To do: Which lines of the entries below run from the one holding "D_MODEL, D_MODEL), D_MODEL" to the one holding "for name, (base, spread)", inclusive? Set down exactly those lines and no others.

Data provided:
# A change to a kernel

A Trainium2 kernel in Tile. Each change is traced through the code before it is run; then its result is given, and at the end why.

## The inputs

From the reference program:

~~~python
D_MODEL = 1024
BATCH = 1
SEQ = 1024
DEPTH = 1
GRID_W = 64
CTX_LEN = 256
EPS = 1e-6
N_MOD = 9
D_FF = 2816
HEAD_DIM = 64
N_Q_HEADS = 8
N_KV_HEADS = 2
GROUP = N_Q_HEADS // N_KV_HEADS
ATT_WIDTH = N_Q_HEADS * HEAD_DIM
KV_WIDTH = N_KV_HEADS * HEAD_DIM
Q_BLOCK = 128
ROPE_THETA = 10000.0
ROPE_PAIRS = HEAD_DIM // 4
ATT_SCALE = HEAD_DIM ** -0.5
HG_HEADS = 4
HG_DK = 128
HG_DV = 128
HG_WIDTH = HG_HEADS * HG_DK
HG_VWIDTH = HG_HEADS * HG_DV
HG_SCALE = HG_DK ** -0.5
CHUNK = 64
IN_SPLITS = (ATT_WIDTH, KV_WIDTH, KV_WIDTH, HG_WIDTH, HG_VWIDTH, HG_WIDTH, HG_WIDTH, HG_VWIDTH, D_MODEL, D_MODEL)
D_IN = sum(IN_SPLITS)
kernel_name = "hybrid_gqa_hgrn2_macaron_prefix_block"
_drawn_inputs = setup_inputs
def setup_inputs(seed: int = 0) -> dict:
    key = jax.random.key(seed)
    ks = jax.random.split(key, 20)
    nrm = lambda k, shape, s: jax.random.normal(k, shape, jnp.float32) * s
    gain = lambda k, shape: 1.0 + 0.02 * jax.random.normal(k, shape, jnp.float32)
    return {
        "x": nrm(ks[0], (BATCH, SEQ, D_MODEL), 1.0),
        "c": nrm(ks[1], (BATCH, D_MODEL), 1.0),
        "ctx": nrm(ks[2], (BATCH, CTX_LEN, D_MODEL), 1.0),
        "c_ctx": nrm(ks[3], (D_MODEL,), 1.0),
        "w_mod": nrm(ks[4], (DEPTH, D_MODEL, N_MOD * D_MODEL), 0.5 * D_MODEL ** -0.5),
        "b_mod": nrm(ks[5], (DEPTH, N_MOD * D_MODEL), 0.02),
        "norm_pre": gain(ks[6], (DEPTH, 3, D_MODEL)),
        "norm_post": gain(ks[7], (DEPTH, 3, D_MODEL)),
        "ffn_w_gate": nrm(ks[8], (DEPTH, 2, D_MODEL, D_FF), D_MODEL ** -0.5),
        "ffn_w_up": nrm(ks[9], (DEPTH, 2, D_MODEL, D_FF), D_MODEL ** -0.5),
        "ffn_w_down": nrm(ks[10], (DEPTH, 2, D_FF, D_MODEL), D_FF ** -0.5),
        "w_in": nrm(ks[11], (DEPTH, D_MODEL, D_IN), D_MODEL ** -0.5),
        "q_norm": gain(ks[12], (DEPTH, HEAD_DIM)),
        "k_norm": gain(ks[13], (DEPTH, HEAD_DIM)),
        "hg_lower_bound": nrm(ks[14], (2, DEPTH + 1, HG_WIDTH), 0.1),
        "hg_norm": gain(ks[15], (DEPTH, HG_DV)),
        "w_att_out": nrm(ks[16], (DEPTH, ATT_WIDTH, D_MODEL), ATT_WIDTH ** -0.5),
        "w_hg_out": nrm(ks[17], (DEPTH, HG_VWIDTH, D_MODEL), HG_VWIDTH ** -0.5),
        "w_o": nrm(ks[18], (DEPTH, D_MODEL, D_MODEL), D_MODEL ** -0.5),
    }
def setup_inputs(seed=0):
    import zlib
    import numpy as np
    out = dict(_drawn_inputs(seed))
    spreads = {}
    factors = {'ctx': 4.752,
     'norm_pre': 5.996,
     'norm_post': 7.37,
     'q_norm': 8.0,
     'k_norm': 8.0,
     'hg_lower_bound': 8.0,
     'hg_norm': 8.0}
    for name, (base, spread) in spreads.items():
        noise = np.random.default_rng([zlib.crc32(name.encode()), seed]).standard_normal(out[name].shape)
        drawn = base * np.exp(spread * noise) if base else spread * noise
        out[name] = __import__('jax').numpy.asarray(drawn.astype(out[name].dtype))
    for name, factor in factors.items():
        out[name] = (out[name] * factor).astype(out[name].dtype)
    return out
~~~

Output for this exercise:
        "w_o": nrm(ks[18], (DEPTH, D_MODEL, D_MODEL), D_MODEL ** -0.5),
    }
def setup_inputs(seed=0):
    import zlib
    import numpy as np
    out = dict(_drawn_inputs(seed))
    spreads = {}
    factors = {'ctx': 4.752,
     'norm_pre': 5.996,
     'norm_post': 7.37,
     'q_norm': 8.0,
     'k_norm': 8.0,
     'hg_lower_bound': 8.0,
     'hg_norm': 8.0}
    for name, (base, spread) in spreads.items():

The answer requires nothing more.